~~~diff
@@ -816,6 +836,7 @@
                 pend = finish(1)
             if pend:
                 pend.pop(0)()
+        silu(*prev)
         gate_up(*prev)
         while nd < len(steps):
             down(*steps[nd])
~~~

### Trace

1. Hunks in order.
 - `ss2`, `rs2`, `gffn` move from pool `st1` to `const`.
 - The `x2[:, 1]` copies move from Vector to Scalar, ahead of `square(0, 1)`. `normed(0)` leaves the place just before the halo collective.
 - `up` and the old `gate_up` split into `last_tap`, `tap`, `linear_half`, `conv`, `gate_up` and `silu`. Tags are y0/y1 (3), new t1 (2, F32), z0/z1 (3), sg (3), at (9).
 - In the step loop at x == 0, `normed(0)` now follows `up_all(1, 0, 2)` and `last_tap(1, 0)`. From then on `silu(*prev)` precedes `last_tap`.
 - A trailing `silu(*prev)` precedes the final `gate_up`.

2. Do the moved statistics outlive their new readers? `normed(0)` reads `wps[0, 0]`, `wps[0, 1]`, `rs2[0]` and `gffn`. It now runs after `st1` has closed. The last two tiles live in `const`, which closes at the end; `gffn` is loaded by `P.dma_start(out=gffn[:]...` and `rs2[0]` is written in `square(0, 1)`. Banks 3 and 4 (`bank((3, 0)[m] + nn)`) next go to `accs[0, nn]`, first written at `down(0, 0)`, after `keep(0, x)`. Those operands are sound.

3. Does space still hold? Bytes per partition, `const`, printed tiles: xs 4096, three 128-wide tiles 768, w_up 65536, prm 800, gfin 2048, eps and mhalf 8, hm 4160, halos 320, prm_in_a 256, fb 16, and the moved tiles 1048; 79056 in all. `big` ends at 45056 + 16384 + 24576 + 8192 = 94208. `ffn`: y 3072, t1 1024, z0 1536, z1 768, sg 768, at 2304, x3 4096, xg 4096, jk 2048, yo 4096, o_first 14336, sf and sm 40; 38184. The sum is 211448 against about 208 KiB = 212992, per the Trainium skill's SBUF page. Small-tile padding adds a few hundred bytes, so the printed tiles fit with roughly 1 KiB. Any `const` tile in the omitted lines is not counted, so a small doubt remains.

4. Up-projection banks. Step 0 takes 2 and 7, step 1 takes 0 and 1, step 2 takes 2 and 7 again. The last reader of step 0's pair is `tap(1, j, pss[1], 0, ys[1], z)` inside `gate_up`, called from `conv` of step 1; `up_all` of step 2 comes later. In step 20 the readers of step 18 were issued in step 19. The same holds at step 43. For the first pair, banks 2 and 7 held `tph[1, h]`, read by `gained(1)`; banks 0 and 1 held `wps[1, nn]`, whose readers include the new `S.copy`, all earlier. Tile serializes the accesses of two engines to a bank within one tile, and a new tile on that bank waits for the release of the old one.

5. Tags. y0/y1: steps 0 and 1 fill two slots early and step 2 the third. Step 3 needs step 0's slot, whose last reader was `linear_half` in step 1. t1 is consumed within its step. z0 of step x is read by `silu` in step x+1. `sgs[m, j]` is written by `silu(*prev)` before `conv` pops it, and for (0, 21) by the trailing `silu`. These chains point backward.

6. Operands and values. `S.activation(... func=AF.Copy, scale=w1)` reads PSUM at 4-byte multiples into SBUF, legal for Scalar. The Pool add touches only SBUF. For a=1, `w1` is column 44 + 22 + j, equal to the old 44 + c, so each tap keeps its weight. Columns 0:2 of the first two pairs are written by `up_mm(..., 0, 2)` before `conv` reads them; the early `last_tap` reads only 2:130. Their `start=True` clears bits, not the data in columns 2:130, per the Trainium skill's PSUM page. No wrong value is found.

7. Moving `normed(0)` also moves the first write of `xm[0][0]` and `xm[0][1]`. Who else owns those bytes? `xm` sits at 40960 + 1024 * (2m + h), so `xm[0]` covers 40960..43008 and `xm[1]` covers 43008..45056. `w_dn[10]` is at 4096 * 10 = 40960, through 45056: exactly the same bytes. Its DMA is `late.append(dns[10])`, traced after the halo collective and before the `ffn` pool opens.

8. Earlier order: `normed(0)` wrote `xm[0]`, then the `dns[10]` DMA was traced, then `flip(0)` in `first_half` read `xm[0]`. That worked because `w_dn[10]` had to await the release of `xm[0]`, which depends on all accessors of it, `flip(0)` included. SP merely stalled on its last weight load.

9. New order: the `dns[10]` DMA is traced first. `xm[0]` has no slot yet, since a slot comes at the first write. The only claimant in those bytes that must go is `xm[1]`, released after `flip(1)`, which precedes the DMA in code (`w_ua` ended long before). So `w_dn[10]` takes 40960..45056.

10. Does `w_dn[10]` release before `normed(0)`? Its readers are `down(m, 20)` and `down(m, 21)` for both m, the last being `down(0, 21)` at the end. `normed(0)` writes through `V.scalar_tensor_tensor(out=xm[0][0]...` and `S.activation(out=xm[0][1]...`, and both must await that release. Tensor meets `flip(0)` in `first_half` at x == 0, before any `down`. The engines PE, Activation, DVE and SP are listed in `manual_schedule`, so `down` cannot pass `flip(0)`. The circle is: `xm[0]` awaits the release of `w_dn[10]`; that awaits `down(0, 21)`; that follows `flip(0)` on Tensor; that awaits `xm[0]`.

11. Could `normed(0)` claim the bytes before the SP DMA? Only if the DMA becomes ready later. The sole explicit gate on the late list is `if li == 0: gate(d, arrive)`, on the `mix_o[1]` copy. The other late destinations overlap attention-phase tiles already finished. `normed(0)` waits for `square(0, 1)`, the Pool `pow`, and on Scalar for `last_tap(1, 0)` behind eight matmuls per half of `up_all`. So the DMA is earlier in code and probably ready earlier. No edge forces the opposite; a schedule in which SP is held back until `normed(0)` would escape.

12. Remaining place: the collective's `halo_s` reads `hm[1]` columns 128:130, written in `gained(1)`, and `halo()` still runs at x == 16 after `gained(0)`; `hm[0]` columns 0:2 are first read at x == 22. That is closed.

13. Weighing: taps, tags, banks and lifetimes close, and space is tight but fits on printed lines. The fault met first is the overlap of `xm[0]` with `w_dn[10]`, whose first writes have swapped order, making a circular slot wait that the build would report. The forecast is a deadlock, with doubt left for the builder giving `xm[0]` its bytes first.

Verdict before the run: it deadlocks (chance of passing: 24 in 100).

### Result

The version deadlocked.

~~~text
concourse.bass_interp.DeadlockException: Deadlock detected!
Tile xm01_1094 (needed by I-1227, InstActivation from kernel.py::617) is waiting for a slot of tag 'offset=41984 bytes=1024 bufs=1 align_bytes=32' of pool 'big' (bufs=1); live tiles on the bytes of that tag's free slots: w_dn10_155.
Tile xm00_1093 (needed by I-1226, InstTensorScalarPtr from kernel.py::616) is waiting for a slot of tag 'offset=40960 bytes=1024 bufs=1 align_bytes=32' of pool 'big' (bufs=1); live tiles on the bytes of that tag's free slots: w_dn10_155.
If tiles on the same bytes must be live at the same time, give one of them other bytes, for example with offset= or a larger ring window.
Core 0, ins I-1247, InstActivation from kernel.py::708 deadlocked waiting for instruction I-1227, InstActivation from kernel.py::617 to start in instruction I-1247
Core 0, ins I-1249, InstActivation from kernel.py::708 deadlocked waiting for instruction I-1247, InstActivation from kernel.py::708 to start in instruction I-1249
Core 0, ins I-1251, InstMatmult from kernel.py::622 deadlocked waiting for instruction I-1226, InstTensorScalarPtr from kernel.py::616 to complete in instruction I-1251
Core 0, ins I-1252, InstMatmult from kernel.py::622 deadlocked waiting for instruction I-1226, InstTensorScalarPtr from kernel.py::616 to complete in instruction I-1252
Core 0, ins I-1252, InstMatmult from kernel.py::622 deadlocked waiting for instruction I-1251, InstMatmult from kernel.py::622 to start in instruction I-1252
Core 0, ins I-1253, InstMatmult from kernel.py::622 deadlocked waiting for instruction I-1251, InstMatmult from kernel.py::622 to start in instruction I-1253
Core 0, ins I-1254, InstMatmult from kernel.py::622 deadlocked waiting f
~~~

§ §

Using the entries above, repeat only the lines from the one containing "Core 0, ins I-1251, InstMatmult" through the one containing "start in instruction I-1252", end lines included.

# Expected answer:
Core 0, ins I-1251, InstMatmult from kernel.py::622 deadlocked waiting for instruction I-1226, InstTensorScalarPtr from kernel.py::616 to complete in instruction I-1251
Core 0, ins I-1252, InstMatmult from kernel.py::622 deadlocked waiting for instruction I-1226, InstTensorScalarPtr from kernel.py::616 to complete in instruction I-1252
Core 0, ins I-1252, InstMatmult from kernel.py::622 deadlocked waiting for instruction I-1251, InstMatmult from kernel.py::622 to start in instruction I-1252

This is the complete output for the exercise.